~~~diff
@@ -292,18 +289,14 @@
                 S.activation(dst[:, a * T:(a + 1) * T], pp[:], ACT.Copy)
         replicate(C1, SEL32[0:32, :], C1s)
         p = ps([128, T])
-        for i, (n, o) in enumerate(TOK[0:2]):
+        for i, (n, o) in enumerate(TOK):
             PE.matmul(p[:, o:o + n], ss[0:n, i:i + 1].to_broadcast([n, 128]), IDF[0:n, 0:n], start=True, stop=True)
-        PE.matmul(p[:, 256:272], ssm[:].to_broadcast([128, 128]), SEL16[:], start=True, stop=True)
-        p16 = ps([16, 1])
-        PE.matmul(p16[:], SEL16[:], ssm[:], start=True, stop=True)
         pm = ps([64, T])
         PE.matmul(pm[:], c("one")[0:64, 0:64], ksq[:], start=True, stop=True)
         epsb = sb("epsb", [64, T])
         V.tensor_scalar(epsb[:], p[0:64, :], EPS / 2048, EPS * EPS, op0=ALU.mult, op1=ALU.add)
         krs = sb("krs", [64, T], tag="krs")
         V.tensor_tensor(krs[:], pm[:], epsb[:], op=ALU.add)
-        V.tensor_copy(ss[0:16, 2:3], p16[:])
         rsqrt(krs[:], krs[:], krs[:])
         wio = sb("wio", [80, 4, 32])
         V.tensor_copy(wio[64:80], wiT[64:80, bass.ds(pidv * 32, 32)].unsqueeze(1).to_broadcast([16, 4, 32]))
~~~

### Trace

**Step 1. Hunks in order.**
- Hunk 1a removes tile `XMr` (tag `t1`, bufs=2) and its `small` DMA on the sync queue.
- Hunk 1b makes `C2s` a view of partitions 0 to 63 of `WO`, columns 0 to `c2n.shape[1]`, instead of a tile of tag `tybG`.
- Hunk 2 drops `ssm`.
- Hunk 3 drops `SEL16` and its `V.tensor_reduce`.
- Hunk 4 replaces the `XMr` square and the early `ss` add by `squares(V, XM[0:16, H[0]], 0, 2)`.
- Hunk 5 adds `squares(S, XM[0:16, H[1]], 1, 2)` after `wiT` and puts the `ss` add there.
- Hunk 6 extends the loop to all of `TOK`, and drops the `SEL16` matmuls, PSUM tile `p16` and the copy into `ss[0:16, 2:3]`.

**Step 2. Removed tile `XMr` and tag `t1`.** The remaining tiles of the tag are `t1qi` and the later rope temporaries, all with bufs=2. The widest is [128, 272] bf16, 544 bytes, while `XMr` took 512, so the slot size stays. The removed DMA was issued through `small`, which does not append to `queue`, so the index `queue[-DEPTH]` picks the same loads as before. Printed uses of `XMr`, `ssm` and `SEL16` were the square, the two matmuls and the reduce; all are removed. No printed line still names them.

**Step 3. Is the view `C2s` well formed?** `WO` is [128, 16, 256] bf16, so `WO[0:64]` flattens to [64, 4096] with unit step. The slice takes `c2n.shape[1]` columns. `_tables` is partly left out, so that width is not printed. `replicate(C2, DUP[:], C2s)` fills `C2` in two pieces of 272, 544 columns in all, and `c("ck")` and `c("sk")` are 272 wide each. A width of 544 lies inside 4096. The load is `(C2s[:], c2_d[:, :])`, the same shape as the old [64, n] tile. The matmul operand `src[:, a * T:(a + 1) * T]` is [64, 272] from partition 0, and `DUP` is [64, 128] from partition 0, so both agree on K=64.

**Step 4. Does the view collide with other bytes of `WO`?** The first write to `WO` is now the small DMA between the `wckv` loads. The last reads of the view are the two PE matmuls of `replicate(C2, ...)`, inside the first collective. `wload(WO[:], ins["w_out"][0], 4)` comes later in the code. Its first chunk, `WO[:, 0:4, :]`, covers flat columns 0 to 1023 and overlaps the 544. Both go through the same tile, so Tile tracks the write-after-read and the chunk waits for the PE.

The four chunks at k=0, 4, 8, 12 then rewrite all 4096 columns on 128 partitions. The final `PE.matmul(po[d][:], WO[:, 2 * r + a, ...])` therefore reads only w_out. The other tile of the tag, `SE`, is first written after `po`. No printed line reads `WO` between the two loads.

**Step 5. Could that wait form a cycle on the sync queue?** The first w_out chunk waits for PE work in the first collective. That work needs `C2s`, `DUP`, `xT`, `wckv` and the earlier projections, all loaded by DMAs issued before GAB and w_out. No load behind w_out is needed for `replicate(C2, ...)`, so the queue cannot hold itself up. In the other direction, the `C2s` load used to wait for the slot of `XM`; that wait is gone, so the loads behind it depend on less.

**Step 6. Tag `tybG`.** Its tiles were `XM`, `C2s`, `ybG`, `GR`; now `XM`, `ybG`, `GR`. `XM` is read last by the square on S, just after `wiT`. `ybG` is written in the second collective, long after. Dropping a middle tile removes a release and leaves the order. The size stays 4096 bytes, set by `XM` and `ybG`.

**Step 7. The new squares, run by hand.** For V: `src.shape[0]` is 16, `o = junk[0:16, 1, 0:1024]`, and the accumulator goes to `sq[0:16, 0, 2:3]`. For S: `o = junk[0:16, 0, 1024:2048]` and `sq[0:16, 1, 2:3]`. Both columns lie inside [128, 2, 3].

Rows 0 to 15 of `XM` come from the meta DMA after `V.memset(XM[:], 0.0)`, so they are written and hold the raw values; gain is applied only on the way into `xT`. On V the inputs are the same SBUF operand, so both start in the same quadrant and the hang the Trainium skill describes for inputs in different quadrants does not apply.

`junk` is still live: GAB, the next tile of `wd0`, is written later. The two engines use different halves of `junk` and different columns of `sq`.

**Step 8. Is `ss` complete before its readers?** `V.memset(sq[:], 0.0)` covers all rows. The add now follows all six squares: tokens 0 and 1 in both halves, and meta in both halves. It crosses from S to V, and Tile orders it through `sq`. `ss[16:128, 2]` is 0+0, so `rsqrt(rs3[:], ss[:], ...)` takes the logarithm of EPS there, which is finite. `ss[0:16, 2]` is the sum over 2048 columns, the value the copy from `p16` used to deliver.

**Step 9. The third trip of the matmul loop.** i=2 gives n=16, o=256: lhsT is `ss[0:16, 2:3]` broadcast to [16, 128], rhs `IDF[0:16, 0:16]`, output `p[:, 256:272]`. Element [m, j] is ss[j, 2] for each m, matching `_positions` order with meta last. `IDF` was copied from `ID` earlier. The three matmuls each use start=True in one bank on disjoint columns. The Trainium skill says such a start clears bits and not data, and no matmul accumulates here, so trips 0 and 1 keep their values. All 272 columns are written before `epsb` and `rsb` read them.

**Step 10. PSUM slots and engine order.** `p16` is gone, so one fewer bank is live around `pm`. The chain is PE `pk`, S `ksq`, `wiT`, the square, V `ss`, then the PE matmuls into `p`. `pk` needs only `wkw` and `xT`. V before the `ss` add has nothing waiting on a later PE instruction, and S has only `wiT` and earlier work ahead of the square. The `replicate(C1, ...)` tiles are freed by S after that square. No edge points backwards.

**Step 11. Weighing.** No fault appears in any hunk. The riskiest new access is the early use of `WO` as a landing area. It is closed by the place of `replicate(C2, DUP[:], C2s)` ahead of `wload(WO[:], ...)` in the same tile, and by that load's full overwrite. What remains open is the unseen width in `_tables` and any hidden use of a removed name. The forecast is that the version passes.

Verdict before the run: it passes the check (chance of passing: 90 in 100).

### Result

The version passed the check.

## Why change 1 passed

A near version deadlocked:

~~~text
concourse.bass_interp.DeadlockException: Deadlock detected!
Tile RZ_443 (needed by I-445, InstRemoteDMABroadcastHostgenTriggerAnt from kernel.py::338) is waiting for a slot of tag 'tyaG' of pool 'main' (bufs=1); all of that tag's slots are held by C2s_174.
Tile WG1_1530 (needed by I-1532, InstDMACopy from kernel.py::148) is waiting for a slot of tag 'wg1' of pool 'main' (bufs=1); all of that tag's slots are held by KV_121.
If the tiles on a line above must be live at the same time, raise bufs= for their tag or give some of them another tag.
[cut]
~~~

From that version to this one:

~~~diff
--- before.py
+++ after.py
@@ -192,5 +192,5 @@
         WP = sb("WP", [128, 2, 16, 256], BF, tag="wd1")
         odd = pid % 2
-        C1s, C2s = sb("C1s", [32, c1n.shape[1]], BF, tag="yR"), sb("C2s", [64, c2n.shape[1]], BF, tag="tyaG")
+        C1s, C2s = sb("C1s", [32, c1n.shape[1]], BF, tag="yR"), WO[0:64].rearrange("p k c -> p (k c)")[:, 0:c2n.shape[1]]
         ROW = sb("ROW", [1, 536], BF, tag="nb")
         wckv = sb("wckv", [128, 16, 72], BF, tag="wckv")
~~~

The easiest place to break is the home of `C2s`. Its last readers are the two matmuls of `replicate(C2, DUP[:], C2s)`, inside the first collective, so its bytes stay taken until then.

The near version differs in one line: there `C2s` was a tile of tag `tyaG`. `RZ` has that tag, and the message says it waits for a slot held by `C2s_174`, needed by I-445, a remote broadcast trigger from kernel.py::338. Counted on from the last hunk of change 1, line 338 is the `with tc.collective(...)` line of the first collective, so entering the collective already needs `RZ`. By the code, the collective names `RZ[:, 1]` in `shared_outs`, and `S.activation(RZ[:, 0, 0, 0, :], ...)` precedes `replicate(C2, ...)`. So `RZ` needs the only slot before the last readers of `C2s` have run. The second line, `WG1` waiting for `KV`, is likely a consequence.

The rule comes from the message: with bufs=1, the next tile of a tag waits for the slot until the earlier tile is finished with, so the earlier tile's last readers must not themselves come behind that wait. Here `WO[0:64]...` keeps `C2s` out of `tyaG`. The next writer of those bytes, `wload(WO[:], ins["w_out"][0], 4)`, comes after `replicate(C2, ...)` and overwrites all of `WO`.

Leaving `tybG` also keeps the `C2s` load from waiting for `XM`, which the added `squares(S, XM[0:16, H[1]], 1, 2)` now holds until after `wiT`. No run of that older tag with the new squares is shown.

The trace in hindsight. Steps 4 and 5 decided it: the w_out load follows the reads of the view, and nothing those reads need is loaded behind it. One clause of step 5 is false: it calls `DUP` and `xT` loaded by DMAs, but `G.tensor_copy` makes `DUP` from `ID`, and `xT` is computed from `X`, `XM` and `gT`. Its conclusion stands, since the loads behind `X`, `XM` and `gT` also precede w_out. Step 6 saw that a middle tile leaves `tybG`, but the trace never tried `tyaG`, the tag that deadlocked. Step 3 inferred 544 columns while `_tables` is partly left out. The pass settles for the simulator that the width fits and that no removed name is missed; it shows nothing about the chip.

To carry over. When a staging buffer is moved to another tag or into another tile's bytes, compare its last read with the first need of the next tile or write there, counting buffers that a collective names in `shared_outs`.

_What this task involves_
A verbatim transcription is needed of the lines above, starting at the line with "- Hunk 1b makes" and ending at the line with "- Hunk 6 extends", both included, and of nothing else.

_Worked solution_
- Hunk 1b makes `C2s` a view of partitions 0 to 63 of `WO`, columns 0 to `c2n.shape[1]`, instead of a tile of tag `tybG`.
- Hunk 2 drops `ssm`.
- Hunk 3 drops `SEL16` and its `V.tensor_reduce`.
- Hunk 4 replaces the `XMr` square and the early `ss` add by `squares(V, XM[0:16, H[0]], 0, 2)`.
- Hunk 5 adds `squares(S, XM[0:16, H[1]], 1, 2)` after `wiT` and puts the `ss` add there.
- Hunk 6 extends the loop to all of `TOK`, and drops the `SEL16` matmuls, PSUM tile `p16` and the copy into `ss[0:16, 2:3]`.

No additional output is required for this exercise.